● **ABOUT THIS EXERCISE**:
Look over the entries below. Report how many lines hold the word "func", and only that.

■ ■ ■

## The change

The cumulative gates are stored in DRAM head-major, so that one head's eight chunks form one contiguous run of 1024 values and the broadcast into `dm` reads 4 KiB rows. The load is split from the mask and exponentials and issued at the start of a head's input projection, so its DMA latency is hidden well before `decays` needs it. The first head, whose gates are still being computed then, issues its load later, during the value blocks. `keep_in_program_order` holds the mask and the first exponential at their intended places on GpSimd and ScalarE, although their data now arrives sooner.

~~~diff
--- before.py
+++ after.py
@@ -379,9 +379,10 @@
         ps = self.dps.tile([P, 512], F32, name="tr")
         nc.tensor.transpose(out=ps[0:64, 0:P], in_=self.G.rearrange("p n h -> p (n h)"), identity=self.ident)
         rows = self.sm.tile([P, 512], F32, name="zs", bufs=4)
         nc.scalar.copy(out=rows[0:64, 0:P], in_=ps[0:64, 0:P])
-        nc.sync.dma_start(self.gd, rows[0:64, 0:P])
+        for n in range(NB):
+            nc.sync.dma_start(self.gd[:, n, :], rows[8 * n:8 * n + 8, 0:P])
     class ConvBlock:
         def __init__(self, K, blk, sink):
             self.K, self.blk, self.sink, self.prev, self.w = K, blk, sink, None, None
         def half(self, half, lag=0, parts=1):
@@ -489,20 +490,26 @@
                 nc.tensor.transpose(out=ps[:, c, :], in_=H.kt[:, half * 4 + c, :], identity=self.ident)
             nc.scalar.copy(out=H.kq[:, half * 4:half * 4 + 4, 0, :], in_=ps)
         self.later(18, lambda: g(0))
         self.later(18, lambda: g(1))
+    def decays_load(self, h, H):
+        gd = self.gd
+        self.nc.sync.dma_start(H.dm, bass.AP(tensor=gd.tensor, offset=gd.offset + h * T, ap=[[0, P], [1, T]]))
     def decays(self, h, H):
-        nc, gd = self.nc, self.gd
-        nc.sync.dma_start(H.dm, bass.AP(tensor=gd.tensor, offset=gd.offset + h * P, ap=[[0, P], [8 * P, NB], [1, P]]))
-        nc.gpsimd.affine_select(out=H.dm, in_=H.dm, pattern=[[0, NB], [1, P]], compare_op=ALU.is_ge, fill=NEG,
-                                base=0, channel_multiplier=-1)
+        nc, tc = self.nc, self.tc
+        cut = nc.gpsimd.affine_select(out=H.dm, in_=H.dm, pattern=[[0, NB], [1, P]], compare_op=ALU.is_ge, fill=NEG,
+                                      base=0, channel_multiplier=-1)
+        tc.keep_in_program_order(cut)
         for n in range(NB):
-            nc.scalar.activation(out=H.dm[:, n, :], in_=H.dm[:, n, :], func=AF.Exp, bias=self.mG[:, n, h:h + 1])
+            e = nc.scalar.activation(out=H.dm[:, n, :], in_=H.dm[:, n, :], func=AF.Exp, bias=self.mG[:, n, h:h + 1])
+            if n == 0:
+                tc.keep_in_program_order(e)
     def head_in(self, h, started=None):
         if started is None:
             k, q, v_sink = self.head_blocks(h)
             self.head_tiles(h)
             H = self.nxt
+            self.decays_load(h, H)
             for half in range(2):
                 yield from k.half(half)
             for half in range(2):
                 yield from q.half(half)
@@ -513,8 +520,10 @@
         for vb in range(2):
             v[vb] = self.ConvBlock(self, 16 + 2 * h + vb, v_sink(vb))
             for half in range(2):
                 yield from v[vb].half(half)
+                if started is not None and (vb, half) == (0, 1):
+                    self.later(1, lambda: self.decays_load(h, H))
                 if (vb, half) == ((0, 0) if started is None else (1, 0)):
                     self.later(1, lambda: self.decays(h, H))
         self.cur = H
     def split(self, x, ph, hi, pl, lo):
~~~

■ ■ ■

● **EXERCISE SOLUTION**:
2